"""
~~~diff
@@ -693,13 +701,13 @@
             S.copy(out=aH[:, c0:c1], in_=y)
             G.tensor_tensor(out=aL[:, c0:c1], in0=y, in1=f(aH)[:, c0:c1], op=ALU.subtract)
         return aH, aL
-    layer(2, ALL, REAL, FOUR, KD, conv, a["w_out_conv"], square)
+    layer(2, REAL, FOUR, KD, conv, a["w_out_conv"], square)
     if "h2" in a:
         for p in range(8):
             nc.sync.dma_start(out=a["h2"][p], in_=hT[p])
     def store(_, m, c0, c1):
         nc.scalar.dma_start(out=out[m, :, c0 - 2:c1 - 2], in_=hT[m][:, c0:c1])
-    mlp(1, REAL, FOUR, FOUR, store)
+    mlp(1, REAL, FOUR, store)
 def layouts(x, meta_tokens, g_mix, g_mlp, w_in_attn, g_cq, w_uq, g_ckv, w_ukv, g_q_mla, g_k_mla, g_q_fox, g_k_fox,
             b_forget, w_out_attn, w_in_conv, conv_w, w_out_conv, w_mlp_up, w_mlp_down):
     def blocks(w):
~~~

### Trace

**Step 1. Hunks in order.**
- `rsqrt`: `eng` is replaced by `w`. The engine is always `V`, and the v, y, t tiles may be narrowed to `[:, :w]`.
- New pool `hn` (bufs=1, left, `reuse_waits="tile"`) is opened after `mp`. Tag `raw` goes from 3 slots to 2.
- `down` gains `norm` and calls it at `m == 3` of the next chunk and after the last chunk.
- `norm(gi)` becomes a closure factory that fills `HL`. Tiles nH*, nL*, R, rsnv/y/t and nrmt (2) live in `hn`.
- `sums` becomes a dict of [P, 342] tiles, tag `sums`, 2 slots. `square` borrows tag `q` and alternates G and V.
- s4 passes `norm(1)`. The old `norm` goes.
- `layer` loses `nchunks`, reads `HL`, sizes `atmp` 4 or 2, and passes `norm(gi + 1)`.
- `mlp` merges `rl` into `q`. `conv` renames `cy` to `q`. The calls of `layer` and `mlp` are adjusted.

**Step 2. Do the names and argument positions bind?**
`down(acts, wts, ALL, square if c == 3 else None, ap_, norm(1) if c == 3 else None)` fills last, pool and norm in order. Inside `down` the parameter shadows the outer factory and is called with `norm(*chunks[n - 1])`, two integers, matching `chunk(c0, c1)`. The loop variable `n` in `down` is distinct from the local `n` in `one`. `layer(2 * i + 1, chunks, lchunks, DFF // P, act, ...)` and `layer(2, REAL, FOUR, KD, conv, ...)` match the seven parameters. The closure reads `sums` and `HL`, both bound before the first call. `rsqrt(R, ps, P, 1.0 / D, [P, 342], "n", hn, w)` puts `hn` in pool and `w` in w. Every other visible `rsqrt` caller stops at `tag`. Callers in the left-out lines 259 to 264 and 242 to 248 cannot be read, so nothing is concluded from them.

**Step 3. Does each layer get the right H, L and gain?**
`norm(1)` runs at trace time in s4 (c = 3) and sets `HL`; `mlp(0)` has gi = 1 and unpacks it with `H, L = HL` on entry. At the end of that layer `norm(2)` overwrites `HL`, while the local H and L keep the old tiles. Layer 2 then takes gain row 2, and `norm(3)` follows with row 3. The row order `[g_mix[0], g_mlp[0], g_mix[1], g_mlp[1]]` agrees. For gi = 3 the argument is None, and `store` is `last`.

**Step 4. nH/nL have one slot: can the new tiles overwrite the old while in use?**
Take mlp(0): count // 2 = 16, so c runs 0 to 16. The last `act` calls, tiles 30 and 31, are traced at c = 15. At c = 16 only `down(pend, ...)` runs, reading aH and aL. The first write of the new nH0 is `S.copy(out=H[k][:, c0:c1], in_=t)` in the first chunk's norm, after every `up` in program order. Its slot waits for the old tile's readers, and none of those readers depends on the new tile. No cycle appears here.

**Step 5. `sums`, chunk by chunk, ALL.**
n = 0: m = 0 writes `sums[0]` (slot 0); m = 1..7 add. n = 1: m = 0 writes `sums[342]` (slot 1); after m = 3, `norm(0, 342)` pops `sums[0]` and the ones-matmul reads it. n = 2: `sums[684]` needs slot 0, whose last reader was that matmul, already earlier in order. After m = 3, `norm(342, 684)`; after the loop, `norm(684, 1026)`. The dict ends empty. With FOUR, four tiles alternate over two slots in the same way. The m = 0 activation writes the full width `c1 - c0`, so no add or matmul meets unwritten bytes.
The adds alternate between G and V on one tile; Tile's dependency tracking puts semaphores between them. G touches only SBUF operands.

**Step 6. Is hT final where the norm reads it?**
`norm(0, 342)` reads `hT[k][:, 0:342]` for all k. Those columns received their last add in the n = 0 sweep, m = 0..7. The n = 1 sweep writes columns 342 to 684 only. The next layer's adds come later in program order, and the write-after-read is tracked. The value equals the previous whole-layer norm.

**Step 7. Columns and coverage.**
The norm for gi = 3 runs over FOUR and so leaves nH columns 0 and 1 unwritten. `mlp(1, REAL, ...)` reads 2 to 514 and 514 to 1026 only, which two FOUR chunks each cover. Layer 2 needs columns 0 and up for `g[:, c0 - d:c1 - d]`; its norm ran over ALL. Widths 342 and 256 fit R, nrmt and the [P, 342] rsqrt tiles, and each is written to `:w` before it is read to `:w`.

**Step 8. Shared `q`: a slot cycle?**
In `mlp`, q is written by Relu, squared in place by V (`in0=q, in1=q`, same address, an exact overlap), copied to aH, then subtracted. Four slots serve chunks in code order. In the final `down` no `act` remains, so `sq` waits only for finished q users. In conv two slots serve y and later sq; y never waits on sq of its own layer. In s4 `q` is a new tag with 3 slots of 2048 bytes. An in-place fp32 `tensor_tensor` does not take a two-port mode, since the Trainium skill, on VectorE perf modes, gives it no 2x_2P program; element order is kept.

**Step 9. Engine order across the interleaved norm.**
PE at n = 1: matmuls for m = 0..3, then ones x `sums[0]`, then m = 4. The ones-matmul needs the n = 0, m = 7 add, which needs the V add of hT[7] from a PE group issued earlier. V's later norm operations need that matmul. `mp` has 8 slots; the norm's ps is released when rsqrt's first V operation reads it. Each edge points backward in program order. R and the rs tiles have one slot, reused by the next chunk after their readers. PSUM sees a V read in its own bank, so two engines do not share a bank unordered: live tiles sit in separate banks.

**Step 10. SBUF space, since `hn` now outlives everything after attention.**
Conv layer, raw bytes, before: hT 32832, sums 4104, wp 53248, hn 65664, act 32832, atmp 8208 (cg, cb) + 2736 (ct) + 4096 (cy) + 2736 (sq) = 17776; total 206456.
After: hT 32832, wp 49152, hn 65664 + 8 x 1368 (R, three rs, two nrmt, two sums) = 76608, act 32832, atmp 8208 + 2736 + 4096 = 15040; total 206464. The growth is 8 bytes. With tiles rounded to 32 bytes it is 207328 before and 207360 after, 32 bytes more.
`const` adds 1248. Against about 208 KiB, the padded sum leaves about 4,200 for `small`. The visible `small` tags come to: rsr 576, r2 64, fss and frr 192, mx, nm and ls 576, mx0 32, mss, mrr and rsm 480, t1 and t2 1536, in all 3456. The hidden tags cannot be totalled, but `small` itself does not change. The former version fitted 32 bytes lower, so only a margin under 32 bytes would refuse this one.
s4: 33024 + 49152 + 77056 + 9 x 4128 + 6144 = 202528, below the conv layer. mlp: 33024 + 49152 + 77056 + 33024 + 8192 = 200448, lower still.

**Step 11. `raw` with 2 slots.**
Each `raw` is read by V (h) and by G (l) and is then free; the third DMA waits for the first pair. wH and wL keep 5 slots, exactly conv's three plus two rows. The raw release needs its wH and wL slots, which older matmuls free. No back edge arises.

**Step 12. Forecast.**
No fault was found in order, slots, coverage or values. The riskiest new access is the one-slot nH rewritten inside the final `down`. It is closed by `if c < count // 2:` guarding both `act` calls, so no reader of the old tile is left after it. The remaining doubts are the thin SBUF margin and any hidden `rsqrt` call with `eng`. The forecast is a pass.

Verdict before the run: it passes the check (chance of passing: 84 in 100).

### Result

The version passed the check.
"""
"""
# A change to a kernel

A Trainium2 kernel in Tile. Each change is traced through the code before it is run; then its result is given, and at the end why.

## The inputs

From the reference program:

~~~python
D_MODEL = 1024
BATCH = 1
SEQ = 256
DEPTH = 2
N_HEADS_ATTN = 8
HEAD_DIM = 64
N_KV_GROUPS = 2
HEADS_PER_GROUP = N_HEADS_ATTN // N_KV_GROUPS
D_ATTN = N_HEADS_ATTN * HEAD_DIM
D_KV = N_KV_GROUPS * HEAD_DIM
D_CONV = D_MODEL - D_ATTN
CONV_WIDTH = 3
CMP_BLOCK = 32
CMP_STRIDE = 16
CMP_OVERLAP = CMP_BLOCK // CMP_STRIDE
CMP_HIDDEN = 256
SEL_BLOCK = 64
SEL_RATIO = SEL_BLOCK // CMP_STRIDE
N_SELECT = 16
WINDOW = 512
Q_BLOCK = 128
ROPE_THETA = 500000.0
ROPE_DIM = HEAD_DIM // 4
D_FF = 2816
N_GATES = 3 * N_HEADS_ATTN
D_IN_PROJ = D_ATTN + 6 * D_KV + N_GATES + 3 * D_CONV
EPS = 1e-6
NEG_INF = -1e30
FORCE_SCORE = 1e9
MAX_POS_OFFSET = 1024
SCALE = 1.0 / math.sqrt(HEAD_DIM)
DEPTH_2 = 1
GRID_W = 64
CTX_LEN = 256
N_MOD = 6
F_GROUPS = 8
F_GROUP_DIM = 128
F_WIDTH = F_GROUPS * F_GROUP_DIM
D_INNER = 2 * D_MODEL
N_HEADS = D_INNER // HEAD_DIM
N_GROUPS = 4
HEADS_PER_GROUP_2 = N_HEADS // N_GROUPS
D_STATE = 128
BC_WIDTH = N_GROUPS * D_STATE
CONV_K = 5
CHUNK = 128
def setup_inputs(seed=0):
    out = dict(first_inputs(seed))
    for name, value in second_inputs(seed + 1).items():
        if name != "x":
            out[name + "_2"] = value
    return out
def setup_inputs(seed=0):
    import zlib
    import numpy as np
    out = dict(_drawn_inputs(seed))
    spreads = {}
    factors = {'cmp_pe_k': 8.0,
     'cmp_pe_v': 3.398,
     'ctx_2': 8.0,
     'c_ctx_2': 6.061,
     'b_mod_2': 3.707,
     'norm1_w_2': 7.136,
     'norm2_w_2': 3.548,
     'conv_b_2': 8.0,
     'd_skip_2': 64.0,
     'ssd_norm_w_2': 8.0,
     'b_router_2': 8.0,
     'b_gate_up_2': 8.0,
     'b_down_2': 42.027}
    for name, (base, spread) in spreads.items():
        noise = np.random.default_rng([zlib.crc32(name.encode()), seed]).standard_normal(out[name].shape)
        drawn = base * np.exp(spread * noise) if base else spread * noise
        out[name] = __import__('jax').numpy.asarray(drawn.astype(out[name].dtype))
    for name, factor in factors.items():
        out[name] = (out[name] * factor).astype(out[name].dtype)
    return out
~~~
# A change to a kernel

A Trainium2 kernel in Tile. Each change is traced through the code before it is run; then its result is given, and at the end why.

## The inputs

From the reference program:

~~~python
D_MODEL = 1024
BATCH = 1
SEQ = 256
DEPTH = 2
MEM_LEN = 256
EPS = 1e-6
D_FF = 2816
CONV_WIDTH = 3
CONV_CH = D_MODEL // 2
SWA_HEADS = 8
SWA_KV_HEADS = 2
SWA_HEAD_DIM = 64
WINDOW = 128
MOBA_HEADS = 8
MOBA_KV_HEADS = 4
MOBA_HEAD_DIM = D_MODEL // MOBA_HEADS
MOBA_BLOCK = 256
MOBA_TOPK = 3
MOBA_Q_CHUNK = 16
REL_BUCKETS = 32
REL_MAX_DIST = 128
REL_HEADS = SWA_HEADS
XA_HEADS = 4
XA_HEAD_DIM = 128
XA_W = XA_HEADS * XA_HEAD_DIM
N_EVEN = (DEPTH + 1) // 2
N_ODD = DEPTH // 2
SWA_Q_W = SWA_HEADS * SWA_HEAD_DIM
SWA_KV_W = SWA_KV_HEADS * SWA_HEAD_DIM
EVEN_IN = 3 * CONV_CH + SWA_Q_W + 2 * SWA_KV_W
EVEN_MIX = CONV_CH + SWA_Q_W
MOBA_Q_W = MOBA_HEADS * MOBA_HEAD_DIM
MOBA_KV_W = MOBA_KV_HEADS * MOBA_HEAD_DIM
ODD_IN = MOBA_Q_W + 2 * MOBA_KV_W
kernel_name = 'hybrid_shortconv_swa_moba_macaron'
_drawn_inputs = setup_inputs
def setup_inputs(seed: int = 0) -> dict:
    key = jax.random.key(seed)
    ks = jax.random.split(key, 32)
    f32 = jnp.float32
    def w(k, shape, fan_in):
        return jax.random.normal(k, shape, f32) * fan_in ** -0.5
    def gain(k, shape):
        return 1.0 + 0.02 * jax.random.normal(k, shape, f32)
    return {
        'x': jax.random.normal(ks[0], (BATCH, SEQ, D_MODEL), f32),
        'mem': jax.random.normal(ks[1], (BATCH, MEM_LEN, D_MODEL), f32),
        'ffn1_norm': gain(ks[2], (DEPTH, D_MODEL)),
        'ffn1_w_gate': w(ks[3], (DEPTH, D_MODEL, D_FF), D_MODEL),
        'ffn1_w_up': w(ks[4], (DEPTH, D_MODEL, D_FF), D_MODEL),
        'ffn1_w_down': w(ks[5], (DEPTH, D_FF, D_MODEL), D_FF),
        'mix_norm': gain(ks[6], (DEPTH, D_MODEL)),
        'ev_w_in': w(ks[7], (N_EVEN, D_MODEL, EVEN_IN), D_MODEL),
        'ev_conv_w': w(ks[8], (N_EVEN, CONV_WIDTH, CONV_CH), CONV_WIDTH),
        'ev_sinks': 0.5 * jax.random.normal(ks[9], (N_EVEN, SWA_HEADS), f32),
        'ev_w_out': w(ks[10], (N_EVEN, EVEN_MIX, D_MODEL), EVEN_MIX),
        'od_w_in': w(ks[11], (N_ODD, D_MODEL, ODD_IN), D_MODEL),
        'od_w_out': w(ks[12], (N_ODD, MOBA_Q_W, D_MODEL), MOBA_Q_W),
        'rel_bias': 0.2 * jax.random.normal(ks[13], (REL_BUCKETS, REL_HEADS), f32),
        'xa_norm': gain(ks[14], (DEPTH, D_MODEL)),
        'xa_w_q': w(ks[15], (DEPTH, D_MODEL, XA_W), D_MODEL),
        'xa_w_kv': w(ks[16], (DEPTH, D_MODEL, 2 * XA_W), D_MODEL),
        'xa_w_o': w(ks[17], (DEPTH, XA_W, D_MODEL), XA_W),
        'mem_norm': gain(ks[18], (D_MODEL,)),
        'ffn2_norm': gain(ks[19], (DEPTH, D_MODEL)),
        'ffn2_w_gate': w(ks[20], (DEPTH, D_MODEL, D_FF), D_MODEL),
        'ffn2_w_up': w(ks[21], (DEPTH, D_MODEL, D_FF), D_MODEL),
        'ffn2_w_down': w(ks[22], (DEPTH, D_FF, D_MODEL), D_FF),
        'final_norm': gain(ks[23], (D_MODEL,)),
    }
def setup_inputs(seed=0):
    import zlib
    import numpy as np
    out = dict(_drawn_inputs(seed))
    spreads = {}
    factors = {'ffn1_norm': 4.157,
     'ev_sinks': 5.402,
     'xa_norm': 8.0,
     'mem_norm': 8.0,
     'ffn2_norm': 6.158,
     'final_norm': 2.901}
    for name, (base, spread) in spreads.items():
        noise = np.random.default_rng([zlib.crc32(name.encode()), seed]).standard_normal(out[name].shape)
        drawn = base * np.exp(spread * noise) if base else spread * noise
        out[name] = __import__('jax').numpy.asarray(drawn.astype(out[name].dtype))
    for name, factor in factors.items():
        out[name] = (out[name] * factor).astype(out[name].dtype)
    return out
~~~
"""
**Task requirements**
Each line holding "three" should be copied from the material above.

**Result of the exercise**
After: hT 32832, wp 49152, hn 65664 + 8 x 1368 (R, three rs, two nrmt, two sums) = 76608, act 32832, atmp 8208 + 2736 + 4096 = 15040; total 206464. The growth is 8 bytes. With tiles rounded to 32 bytes it is 207328 before and 207360 after, 32 bytes more.
Each `raw` is read by V (h) and by G (l) and is then free; the third DMA waits for the first pair. wH and wL keep 5 slots, exactly conv's three plus two rows. The raw release needs its wH and wL slots, which older matmuls free. No back edge arises.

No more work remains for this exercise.